▶ _Task directions_: Pull every line containing the word "slices" from the records.

==== Given records ====

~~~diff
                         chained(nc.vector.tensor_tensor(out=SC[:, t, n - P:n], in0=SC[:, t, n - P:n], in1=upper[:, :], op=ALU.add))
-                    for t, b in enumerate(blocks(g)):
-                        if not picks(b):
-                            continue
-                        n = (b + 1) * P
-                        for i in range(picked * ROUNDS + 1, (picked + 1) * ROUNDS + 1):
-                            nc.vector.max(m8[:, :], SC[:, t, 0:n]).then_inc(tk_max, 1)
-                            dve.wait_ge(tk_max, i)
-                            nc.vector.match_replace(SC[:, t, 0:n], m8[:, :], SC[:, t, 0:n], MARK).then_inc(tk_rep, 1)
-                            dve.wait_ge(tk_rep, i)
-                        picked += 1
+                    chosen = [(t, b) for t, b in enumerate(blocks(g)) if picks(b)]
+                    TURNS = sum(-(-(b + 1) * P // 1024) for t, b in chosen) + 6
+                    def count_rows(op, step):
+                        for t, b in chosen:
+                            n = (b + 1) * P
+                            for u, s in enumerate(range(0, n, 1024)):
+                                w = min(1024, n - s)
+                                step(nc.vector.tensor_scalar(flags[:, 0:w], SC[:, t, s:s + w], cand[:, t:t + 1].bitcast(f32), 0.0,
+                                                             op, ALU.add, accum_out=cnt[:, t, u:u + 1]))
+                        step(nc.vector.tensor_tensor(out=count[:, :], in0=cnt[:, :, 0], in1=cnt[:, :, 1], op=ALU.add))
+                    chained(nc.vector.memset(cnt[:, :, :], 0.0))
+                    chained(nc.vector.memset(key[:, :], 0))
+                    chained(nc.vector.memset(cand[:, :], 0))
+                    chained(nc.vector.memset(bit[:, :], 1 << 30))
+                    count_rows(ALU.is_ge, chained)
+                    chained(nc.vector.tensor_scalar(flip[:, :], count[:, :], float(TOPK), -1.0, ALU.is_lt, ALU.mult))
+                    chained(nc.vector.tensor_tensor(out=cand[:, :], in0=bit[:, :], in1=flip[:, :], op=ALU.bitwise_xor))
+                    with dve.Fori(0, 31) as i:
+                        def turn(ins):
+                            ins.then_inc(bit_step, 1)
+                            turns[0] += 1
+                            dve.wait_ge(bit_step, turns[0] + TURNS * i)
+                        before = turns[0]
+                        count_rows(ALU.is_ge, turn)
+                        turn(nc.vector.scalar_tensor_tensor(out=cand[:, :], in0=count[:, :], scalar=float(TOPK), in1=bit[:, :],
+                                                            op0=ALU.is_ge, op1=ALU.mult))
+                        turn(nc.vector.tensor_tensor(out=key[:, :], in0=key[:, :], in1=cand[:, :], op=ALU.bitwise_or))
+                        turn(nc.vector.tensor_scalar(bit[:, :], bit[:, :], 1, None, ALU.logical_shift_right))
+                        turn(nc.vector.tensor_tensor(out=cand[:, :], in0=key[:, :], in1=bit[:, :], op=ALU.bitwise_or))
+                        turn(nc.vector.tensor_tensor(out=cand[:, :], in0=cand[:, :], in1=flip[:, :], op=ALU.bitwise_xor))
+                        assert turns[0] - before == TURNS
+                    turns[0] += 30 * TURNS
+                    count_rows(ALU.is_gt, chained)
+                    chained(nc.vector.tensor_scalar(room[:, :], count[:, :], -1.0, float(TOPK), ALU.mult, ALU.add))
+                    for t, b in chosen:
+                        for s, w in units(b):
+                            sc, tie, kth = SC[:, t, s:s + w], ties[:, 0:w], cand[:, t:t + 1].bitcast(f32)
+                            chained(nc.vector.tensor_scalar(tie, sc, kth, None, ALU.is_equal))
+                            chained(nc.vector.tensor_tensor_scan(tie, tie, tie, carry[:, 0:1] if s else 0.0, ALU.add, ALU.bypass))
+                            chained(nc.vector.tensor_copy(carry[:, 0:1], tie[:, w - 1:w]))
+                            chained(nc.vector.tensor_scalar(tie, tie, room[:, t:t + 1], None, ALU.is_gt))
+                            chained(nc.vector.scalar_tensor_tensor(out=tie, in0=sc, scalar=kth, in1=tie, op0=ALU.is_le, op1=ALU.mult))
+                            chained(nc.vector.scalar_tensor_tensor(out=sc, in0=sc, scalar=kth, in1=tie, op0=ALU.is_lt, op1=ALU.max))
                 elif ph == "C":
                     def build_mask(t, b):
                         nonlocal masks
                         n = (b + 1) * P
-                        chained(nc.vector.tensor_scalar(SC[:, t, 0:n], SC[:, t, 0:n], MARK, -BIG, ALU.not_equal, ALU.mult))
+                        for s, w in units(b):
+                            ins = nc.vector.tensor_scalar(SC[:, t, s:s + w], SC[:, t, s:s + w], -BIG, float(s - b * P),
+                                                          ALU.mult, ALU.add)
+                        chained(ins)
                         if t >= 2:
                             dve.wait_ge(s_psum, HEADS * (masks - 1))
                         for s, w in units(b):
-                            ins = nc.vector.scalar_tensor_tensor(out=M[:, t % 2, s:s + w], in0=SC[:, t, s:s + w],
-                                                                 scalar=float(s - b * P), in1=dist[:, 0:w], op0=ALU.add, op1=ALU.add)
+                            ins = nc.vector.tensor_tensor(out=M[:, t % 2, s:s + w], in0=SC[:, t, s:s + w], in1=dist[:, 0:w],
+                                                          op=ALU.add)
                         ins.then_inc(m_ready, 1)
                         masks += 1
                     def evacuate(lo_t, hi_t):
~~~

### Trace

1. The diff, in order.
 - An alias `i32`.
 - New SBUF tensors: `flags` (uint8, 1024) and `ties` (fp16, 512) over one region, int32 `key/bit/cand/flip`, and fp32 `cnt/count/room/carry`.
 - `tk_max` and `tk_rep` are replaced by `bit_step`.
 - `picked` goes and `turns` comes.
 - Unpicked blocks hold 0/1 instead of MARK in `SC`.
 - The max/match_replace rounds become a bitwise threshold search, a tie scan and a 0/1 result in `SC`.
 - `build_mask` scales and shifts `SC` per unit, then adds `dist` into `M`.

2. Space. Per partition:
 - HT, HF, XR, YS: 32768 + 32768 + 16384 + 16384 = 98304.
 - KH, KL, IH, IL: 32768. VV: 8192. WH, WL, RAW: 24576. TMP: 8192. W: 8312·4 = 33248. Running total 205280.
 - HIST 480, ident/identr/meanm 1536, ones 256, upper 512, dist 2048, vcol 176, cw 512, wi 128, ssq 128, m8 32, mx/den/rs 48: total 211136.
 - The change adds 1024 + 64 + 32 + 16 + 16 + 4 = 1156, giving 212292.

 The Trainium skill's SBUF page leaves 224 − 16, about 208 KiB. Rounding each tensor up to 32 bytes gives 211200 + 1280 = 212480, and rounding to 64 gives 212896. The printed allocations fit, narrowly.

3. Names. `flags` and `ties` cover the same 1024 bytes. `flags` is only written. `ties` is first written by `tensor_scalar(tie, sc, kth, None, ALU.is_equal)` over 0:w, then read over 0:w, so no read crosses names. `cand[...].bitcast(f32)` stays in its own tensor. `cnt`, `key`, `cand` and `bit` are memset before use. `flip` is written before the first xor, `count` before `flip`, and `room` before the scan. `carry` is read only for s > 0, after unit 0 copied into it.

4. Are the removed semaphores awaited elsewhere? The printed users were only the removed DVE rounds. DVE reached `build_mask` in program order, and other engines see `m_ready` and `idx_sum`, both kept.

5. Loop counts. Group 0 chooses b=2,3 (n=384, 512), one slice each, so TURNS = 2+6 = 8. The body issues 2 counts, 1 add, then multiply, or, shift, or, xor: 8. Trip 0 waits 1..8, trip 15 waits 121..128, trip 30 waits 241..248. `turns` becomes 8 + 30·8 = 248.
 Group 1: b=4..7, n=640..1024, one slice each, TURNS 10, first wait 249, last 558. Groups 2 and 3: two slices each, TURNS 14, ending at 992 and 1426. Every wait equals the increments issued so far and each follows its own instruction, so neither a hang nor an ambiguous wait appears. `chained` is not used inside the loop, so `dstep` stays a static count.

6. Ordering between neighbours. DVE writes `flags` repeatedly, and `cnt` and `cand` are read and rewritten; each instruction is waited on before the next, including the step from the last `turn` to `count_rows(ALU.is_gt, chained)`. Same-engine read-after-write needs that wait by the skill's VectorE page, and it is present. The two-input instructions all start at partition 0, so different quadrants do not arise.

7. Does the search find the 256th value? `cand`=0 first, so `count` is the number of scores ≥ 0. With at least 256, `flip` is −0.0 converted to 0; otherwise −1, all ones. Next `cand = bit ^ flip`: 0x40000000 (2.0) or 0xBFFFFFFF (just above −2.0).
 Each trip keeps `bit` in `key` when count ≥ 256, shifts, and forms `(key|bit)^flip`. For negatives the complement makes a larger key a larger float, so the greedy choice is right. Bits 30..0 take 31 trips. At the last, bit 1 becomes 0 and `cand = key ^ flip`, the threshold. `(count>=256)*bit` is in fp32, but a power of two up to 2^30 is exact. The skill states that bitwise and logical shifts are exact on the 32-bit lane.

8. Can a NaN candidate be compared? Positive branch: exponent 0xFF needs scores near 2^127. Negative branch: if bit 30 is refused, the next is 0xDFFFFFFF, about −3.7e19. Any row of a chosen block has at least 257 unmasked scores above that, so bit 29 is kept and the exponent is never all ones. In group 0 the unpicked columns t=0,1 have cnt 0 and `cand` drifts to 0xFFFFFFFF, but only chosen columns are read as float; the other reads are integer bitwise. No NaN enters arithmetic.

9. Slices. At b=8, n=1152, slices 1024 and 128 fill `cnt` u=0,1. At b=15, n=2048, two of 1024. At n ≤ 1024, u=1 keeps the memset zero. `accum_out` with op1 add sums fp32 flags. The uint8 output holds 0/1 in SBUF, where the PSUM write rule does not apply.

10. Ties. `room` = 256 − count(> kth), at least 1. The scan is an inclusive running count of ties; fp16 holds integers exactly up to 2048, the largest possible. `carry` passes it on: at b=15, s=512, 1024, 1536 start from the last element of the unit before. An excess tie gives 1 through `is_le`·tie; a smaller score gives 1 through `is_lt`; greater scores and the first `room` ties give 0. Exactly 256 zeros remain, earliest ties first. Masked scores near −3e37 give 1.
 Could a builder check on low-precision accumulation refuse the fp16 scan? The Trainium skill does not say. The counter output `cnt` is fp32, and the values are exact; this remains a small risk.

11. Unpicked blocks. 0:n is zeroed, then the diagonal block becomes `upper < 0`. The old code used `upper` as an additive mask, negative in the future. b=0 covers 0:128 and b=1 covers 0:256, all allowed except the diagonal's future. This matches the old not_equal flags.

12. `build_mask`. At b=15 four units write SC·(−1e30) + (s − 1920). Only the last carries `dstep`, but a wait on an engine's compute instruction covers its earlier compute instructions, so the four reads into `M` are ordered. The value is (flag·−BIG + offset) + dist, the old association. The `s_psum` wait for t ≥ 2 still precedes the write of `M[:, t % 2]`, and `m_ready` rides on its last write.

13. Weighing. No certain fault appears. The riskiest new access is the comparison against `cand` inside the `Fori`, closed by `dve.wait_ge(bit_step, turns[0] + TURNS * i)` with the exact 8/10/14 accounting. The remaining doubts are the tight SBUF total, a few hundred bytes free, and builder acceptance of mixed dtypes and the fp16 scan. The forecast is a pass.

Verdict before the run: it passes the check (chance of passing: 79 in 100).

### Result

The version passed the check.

====

▶ _Reply_:
 Group 1: b=4..7, n=640..1024, one slice each, TURNS 10, first wait 249, last 558. Groups 2 and 3: two slices each, TURNS 14, ending at 992 and 1426. Every wait equals the increments issued so far and each follows its own instruction, so neither a hang nor an ambiguous wait appears. `chained` is not used inside the loop, so `dstep` stays a static count.
9. Slices. At b=8, n=1152, slices 1024 and 128 fill `cnt` u=0,1. At b=15, n=2048, two of 1024. At n ≤ 1024, u=1 keeps the memset zero. `accum_out` with op1 add sums fp32 flags. The uint8 output holds 0/1 in SBUF, where the PSUM write rule does not apply.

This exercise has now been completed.